[Task objective]: Among the entries below, extract exactly the lines that run from the one with "Q_B = N_HEADS_B * HEAD_DIM" through the one with "MLA_Q_RANK = 384", both ends included.

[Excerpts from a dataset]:
----------

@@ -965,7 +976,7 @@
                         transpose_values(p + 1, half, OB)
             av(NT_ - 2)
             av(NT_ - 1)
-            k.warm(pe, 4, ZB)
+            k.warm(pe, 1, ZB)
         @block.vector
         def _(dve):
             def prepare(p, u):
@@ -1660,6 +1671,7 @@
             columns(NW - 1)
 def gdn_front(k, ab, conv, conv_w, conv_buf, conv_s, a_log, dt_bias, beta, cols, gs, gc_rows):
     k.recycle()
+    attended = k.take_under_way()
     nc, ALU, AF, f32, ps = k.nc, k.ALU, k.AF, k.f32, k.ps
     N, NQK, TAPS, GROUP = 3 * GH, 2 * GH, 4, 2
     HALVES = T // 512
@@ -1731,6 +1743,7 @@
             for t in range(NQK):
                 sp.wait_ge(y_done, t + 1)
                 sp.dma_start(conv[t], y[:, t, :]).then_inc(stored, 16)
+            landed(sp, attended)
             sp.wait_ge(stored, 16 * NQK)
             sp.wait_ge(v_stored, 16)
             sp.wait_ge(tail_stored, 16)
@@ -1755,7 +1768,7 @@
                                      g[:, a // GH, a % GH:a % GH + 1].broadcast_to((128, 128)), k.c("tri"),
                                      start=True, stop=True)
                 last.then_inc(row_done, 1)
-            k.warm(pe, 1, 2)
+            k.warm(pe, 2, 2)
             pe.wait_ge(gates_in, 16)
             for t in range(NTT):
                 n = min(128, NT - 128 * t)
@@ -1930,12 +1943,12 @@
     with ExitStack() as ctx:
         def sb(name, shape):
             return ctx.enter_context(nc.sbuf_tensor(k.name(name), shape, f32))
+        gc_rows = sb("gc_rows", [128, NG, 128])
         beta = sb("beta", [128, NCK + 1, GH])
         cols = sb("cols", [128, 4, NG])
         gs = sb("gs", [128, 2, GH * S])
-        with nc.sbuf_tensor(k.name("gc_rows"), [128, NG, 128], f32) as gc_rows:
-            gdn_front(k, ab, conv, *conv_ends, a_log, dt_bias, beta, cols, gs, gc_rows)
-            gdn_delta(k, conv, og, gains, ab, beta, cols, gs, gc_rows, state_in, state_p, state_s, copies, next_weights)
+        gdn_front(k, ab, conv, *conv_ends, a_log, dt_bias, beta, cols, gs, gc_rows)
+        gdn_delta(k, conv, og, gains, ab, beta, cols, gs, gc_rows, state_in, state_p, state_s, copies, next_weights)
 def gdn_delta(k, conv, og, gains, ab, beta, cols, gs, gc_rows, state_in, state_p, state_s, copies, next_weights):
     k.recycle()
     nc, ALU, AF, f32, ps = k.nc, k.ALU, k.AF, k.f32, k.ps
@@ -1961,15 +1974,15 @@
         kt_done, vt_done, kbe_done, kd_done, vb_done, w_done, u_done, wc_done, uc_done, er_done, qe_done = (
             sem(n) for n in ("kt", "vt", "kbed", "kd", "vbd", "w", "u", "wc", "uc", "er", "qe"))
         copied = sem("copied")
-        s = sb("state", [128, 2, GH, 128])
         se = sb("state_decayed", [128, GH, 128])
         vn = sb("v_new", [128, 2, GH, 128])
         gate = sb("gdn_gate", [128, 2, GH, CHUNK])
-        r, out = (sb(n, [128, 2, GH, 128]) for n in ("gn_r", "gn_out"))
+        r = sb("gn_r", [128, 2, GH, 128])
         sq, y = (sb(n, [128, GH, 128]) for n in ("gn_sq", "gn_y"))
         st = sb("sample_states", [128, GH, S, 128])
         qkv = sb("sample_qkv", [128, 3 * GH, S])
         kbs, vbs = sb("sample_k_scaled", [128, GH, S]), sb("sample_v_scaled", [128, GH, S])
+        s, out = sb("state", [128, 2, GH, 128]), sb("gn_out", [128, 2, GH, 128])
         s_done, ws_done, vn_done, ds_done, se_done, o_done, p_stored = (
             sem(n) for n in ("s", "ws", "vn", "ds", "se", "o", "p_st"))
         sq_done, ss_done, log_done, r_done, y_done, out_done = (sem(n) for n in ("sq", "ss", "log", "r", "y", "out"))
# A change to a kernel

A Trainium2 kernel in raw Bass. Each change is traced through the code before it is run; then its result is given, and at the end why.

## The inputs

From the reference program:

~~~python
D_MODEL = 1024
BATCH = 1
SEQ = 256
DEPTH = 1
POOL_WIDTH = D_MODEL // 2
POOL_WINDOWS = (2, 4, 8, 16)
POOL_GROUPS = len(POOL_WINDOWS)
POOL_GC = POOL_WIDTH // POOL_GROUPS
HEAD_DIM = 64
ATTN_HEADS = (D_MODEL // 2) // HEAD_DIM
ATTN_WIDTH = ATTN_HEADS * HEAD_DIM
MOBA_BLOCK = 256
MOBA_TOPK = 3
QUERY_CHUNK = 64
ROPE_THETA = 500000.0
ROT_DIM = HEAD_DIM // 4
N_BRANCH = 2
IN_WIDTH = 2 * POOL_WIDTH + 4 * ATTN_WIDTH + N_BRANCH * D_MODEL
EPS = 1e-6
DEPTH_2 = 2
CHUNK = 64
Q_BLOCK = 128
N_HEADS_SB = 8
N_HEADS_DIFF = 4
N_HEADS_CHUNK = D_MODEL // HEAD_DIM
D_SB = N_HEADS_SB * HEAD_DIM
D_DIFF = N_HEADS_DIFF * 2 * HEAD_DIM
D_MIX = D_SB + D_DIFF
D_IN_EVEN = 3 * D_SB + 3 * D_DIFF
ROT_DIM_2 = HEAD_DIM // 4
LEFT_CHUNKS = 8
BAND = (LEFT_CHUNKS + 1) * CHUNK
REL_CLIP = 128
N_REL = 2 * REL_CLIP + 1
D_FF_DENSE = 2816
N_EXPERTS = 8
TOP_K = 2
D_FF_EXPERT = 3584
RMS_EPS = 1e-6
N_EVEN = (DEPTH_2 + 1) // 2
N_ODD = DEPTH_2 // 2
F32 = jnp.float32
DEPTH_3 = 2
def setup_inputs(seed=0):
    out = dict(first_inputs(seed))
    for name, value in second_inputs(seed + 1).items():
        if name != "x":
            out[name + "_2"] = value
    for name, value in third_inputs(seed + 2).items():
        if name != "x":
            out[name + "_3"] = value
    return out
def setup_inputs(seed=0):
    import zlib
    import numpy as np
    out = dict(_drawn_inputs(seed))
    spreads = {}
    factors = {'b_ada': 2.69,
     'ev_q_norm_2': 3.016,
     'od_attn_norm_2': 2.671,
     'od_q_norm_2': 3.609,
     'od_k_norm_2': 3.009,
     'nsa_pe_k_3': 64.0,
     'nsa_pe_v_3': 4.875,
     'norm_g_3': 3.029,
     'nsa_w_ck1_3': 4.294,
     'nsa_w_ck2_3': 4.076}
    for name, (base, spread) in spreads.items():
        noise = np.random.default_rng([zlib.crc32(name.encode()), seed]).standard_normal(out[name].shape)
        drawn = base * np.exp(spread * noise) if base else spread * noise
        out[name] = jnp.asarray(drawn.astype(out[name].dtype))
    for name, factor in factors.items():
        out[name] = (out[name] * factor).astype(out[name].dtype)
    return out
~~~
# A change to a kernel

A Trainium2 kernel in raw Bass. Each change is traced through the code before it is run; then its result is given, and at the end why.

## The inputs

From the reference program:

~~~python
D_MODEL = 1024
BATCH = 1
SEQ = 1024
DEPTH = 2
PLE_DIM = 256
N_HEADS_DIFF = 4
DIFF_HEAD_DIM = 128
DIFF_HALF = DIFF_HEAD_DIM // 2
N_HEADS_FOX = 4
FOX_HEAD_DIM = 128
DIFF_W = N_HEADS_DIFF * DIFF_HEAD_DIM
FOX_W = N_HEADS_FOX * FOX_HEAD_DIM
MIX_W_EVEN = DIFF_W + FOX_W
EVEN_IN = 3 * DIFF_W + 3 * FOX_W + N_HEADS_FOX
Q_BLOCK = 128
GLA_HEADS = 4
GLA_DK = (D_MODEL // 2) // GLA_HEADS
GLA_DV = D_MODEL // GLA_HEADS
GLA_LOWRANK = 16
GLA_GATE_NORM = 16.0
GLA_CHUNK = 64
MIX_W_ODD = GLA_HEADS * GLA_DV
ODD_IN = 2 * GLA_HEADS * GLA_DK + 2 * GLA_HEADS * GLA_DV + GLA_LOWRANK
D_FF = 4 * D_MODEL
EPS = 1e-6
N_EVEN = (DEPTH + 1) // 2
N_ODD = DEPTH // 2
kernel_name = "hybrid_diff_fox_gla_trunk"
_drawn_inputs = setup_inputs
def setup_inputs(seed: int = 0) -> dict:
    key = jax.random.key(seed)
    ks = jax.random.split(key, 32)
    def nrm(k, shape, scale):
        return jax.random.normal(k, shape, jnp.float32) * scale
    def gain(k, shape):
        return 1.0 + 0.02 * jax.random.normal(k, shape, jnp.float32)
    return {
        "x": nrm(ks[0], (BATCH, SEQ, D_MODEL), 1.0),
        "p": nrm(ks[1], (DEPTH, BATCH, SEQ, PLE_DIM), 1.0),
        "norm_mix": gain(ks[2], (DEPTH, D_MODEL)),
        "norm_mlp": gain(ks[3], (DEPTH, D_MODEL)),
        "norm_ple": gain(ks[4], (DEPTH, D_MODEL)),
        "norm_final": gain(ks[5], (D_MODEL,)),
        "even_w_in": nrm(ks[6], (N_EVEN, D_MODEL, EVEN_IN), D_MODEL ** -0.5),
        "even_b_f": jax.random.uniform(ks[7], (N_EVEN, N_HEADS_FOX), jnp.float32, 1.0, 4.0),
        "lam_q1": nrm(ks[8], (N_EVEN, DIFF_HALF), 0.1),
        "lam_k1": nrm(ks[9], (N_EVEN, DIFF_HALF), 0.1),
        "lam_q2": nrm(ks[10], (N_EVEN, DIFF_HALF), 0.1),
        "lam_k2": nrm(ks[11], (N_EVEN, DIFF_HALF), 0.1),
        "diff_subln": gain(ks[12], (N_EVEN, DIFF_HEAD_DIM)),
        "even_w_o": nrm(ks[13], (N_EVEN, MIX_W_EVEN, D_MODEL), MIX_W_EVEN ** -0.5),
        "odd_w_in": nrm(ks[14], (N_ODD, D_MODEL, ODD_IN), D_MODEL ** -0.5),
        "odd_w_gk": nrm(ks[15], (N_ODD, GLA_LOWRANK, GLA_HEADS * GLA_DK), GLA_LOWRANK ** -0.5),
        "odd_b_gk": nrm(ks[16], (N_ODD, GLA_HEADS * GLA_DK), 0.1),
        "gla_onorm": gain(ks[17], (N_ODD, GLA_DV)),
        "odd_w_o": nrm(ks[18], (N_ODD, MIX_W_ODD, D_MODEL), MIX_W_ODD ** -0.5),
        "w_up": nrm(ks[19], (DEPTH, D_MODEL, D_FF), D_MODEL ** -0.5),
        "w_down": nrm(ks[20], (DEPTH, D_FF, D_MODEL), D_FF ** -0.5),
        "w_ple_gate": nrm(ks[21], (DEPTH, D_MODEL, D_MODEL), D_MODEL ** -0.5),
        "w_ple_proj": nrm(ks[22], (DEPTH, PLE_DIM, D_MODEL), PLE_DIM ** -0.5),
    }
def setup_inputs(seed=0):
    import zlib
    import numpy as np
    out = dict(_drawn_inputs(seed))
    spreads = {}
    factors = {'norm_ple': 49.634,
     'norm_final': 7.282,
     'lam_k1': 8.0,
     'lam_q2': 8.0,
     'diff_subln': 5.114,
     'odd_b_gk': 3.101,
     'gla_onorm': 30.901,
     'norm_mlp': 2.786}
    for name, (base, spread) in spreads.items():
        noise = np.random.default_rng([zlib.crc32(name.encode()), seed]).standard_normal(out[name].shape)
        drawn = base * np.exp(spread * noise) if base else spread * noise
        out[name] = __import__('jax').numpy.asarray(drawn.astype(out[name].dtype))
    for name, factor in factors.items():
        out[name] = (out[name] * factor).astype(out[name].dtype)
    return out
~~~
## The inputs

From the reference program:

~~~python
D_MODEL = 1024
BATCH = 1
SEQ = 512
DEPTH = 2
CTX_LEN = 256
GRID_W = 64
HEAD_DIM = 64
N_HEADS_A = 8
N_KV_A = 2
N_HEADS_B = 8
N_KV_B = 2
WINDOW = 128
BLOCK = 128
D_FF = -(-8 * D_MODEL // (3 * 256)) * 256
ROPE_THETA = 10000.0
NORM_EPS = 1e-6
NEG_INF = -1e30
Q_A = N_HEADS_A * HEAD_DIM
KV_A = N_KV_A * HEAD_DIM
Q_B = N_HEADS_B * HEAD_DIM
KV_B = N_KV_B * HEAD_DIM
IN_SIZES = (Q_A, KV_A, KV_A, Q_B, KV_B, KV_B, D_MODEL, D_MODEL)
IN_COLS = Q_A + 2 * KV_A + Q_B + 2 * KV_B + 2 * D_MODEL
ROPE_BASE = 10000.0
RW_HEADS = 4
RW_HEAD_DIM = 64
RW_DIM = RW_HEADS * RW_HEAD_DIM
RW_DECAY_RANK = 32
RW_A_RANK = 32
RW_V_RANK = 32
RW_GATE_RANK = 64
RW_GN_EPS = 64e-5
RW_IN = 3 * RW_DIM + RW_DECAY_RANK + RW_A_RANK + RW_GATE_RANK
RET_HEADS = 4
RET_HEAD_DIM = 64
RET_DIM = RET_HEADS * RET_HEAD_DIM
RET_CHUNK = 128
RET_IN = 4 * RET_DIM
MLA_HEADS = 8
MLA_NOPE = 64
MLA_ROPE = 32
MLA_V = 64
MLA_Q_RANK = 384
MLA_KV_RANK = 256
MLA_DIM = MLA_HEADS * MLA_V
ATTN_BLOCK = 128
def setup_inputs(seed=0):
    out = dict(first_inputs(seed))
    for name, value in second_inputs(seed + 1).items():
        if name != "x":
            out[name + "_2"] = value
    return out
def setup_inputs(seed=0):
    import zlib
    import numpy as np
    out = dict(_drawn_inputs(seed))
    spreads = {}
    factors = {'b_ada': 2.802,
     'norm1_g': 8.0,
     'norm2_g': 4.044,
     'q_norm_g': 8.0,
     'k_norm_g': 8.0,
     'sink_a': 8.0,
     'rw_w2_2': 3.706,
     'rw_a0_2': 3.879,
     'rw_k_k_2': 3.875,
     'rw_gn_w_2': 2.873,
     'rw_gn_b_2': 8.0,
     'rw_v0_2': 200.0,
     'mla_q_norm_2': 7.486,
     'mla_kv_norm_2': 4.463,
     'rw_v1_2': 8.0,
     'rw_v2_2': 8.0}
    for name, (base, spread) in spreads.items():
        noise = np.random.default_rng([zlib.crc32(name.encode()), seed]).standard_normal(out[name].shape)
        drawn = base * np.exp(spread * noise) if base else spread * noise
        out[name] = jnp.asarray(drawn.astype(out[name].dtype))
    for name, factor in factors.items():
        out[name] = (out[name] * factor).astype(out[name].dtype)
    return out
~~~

----------

[Written response]:
Q_B = N_HEADS_B * HEAD_DIM
KV_B = N_KV_B * HEAD_DIM
IN_SIZES = (Q_A, KV_A, KV_A, Q_B, KV_B, KV_B, D_MODEL, D_MODEL)
IN_COLS = Q_A + 2 * KV_A + Q_B + 2 * KV_B + 2 * D_MODEL
ROPE_BASE = 10000.0
RW_HEADS = 4
RW_HEAD_DIM = 64
RW_DIM = RW_HEADS * RW_HEAD_DIM
RW_DECAY_RANK = 32
RW_A_RANK = 32
RW_V_RANK = 32
RW_GATE_RANK = 64
RW_GN_EPS = 64e-5
RW_IN = 3 * RW_DIM + RW_DECAY_RANK + RW_A_RANK + RW_GATE_RANK
RET_HEADS = 4
RET_HEAD_DIM = 64
RET_DIM = RET_HEADS * RET_HEAD_DIM
RET_CHUNK = 128
RET_IN = 4 * RET_DIM
MLA_HEADS = 8
MLA_NOPE = 64
MLA_ROPE = 32
MLA_V = 64
MLA_Q_RANK = 384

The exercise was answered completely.